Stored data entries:
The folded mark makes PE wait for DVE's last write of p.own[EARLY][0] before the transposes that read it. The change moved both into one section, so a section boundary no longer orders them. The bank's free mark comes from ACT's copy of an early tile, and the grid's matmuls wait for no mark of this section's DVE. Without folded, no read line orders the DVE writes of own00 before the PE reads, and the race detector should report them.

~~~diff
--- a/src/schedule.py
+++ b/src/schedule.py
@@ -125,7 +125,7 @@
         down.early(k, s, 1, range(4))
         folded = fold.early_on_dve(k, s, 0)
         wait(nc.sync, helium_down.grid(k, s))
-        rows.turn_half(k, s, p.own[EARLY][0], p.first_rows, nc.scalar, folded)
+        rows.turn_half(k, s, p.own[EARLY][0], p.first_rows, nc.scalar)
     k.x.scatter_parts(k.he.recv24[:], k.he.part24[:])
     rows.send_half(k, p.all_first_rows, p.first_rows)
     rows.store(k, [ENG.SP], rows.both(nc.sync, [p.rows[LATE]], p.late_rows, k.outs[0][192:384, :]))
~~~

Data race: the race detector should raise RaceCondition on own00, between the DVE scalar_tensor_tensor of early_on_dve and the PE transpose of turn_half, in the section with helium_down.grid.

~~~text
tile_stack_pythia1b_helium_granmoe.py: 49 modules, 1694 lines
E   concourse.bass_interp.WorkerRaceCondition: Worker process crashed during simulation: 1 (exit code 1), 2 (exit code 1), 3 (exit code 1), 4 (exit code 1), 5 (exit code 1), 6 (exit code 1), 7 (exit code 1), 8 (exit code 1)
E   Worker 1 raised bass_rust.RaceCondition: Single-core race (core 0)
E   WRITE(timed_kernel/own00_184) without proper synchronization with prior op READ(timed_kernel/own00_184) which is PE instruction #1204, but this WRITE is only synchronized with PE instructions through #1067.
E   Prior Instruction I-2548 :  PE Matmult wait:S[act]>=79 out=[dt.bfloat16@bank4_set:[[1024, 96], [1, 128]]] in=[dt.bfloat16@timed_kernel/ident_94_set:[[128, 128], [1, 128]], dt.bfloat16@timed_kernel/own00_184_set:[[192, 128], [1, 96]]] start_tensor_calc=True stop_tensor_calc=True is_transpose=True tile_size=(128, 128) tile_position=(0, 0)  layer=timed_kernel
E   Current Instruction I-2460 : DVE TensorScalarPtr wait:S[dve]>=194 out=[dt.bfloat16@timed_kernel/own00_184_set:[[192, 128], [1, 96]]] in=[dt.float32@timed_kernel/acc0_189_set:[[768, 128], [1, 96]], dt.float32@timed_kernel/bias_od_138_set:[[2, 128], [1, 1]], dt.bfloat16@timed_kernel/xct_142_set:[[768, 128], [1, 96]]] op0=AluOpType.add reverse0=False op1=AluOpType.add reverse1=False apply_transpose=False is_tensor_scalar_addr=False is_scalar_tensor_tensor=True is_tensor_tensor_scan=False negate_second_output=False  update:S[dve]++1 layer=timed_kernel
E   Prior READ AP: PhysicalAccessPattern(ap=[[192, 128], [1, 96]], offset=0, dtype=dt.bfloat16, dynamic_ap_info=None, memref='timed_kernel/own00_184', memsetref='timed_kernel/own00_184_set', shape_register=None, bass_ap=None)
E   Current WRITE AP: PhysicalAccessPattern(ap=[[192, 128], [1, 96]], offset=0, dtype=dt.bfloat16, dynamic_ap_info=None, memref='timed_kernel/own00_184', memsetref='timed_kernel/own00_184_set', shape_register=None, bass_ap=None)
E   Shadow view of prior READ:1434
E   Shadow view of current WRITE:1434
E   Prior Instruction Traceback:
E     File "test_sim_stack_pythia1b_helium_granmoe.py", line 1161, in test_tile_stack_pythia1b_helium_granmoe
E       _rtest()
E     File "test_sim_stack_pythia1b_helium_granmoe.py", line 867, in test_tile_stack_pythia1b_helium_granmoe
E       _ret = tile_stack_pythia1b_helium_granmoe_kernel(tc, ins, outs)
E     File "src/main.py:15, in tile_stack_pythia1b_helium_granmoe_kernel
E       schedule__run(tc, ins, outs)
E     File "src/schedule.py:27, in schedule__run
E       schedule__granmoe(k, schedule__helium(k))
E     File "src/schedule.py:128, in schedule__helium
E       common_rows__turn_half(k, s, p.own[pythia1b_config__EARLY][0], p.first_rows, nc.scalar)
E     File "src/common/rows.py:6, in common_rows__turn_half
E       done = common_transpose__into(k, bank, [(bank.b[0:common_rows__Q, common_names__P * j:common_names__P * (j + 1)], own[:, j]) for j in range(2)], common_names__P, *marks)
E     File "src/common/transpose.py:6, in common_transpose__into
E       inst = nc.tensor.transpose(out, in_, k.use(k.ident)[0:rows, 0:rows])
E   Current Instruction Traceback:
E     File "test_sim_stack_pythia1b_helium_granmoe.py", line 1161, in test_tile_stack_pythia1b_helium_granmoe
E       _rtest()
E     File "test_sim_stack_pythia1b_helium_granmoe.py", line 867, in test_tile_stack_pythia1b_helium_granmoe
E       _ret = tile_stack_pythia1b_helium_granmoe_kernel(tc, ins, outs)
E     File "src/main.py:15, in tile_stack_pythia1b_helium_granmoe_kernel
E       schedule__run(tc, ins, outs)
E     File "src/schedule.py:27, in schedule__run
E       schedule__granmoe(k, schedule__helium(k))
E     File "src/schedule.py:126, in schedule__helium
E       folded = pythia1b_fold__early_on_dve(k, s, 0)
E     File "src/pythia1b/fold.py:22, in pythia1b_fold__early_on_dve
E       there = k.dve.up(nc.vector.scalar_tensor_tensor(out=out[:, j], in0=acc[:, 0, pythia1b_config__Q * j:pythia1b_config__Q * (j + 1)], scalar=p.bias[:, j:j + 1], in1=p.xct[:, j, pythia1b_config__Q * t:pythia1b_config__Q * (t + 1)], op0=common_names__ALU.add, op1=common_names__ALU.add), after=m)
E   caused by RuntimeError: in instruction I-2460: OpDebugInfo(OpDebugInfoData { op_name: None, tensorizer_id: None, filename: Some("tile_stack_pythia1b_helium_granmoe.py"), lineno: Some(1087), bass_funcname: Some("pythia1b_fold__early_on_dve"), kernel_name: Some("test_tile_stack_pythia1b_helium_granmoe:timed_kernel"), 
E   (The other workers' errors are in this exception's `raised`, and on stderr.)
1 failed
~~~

## Problem description
Reproduce every line in the records above that contains the word "layer".

## Your solution
E   Prior Instruction I-2548 :  PE Matmult wait:S[act]>=79 out=[dt.bfloat16@bank4_set:[[1024, 96], [1, 128]]] in=[dt.bfloat16@timed_kernel/ident_94_set:[[128, 128], [1, 128]], dt.bfloat16@timed_kernel/own00_184_set:[[192, 128], [1, 96]]] start_tensor_calc=True stop_tensor_calc=True is_transpose=True tile_size=(128, 128) tile_position=(0, 0)  layer=timed_kernel
E   Current Instruction I-2460 : DVE TensorScalarPtr wait:S[dve]>=194 out=[dt.bfloat16@timed_kernel/own00_184_set:[[192, 128], [1, 96]]] in=[dt.float32@timed_kernel/acc0_189_set:[[768, 128], [1, 96]], dt.float32@timed_kernel/bias_od_138_set:[[2, 128], [1, 1]], dt.bfloat16@timed_kernel/xct_142_set:[[768, 128], [1, 96]]] op0=AluOpType.add reverse0=False op1=AluOpType.add reverse1=False apply_transpose=False is_tensor_scalar_addr=False is_scalar_tensor_tensor=True is_tensor_tensor_scan=False negate_second_output=False  update:S[dve]++1 layer=timed_kernel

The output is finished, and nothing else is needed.